▶ _EXERCISE_:
Output each line of the data word for word, from the first through the line that holds "- The reciprocal", and leave off whatever follows.

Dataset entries
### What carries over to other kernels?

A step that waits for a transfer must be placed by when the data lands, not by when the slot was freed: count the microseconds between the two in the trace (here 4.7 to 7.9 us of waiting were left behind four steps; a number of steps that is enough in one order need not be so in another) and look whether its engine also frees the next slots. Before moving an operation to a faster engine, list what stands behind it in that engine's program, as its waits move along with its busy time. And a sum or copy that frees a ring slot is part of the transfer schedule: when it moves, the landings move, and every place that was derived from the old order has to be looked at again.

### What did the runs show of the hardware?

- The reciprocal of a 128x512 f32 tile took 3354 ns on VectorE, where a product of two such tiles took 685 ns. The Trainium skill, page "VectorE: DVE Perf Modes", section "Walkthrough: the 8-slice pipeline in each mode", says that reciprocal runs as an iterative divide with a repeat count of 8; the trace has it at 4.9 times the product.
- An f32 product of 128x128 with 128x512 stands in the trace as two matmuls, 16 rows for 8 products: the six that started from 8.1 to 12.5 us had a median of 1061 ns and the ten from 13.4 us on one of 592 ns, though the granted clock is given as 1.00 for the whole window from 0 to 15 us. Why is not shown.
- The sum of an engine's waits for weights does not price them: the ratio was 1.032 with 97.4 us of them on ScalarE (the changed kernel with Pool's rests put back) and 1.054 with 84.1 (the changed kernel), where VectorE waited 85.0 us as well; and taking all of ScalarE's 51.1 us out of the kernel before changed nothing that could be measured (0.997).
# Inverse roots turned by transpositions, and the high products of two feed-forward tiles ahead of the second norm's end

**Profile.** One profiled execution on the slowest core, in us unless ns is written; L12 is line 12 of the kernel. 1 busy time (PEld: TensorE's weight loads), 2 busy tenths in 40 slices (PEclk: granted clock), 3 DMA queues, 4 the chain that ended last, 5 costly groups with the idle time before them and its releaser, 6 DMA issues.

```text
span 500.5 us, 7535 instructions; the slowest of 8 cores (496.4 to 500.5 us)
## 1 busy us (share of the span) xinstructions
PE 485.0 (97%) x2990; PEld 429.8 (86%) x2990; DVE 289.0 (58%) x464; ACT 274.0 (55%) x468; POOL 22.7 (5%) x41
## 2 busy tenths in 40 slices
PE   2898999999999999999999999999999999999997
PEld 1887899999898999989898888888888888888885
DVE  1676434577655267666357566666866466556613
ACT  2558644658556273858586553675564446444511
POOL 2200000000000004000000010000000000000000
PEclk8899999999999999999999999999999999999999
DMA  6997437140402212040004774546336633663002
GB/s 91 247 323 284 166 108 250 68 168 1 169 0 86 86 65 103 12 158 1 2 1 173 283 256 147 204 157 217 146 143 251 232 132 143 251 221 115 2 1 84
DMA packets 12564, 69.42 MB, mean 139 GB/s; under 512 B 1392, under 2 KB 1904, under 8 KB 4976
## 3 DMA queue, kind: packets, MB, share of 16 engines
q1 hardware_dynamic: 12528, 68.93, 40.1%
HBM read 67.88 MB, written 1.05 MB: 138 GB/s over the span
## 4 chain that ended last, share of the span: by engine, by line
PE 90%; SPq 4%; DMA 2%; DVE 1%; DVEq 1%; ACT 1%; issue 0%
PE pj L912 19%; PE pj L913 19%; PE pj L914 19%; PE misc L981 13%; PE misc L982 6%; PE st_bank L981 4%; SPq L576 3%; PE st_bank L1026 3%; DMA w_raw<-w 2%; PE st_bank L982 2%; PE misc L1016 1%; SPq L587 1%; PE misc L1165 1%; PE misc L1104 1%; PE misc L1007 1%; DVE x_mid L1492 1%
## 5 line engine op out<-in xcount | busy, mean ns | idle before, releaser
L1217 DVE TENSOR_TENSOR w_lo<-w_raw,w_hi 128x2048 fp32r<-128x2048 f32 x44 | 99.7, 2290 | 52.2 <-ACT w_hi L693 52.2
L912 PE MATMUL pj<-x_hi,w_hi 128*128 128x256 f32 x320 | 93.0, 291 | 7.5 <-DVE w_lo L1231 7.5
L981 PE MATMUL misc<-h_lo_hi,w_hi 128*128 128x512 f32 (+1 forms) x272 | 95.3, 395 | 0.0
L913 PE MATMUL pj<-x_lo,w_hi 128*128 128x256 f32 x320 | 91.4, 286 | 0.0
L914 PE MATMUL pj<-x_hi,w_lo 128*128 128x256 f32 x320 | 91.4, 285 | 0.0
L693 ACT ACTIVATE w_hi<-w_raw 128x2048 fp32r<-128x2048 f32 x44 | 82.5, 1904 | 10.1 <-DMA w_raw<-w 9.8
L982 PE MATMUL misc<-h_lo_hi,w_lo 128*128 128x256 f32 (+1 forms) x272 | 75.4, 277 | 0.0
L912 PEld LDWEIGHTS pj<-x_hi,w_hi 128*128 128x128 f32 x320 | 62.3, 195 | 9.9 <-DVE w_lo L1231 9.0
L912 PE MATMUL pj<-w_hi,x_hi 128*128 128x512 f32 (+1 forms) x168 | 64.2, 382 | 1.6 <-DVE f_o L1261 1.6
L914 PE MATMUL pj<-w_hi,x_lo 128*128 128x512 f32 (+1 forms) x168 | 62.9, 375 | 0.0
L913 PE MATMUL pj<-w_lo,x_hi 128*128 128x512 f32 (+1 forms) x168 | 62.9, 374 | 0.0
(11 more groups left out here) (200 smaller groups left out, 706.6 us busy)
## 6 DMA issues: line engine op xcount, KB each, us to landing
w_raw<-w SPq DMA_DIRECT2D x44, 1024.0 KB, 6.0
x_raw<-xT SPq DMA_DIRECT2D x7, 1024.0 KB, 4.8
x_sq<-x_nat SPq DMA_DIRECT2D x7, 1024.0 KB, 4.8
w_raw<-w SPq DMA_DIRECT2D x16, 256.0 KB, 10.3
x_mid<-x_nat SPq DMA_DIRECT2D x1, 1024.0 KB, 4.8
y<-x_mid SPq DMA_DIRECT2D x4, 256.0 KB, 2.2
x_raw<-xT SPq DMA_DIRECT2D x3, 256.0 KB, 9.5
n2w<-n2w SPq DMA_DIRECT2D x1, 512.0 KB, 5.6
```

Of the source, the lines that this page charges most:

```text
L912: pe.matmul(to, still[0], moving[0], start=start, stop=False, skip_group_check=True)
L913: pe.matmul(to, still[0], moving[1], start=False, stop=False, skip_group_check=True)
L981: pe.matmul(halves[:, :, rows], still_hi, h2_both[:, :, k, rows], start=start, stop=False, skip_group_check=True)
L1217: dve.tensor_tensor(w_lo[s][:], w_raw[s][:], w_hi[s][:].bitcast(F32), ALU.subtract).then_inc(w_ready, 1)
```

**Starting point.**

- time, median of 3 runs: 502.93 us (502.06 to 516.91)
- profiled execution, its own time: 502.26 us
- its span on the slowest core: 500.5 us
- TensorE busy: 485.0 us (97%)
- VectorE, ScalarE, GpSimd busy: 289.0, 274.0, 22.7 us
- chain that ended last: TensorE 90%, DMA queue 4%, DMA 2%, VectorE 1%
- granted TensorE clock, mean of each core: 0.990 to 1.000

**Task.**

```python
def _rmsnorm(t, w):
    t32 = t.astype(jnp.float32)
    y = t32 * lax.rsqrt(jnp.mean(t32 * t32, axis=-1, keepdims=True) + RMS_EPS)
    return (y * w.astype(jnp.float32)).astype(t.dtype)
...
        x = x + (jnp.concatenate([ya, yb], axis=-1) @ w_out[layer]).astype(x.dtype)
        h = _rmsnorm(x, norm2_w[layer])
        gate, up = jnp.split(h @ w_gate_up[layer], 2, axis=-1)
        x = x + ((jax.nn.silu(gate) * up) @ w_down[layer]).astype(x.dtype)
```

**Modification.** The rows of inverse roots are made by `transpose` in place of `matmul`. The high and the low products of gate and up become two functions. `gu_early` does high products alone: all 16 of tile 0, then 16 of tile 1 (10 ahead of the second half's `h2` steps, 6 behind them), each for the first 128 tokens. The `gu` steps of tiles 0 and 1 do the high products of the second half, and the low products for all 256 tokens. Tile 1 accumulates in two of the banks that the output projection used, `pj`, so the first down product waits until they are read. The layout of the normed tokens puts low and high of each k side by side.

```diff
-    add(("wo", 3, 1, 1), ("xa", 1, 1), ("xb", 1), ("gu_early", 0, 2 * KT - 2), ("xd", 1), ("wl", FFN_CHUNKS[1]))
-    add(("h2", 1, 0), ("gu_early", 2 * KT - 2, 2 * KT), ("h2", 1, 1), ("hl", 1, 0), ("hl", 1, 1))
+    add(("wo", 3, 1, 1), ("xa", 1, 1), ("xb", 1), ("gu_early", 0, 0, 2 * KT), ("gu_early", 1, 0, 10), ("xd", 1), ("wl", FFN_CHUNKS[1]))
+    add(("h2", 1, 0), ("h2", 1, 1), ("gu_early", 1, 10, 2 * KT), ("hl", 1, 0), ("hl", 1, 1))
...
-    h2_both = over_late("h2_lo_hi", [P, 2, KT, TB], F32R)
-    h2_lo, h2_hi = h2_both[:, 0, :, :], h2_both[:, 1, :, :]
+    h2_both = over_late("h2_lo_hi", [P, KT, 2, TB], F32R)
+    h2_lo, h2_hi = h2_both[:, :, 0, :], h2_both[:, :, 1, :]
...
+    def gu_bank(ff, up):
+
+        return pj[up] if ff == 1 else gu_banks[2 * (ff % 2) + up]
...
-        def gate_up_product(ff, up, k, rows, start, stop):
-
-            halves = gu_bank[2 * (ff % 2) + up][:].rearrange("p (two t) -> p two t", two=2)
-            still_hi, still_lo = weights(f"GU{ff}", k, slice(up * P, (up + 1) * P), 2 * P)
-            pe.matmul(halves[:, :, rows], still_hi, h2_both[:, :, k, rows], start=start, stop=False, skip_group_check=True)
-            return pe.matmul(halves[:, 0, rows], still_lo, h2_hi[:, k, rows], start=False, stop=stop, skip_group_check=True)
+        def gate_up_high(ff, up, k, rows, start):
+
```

▶ _RESULT OF THIS EXERCISE_:
### What carries over to other kernels?

A step that waits for a transfer must be placed by when the data lands, not by when the slot was freed: count the microseconds between the two in the trace (here 4.7 to 7.9 us of waiting were left behind four steps; a number of steps that is enough in one order need not be so in another) and look whether its engine also frees the next slots. Before moving an operation to a faster engine, list what stands behind it in that engine's program, as its waits move along with its busy time. And a sum or copy that frees a ring slot is part of the transfer schedule: when it moves, the landings move, and every place that was derived from the old order has to be looked at again.

### What did the runs show of the hardware?

- The reciprocal of a 128x512 f32 tile took 3354 ns on VectorE, where a product of two such tiles took 685 ns. The Trainium skill, page "VectorE: DVE Perf Modes", section "Walkthrough: the 8-slice pipeline in each mode", says that reciprocal runs as an iterative divide with a repeat count of 8; the trace has it at 4.9 times the product.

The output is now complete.